==== PROVIDED INFORMATION

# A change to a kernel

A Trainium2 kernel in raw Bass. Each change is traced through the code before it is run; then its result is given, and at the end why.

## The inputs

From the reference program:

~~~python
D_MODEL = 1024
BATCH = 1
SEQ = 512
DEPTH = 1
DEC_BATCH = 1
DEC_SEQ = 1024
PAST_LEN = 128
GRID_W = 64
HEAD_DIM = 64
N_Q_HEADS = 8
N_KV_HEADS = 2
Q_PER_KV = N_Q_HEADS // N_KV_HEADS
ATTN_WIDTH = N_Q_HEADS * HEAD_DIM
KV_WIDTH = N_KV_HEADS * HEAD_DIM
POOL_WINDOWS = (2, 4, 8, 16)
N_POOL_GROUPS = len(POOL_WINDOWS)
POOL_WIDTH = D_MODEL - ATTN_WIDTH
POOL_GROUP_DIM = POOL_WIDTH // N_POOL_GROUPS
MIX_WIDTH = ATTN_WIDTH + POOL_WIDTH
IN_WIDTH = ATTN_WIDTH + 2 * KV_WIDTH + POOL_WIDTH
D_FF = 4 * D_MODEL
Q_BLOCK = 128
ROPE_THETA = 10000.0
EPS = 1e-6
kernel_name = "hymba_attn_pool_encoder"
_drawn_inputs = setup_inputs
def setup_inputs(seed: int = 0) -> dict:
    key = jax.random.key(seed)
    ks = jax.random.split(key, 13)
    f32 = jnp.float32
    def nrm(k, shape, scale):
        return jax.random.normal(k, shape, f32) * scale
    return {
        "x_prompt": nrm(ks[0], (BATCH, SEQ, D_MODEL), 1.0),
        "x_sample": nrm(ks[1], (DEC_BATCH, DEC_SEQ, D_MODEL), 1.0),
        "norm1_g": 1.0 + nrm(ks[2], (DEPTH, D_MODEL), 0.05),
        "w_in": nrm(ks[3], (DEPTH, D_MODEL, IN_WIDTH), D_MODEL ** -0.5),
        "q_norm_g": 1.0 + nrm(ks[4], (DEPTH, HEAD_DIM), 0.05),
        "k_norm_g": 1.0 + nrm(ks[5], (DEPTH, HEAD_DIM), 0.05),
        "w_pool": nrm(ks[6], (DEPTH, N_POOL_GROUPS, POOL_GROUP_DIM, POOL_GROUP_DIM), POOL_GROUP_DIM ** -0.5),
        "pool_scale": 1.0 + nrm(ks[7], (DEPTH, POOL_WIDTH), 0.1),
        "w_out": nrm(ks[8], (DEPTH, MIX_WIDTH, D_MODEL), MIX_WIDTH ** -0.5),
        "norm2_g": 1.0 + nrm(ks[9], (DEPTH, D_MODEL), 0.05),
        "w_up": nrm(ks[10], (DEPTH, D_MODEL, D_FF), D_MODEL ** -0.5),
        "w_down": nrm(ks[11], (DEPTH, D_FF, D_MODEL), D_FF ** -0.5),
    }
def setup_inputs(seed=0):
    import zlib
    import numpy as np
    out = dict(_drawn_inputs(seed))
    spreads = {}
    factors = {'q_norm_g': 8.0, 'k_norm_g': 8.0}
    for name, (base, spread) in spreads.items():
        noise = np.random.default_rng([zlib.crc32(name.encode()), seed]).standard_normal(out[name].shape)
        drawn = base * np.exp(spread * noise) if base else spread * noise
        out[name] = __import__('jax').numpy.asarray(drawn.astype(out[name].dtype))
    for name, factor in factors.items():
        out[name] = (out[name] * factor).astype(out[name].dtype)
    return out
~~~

========

WHAT YOU HAVE TO DO:
Say how many lines of the records include the word "dtype", and give nothing but the number.

RESULT:
2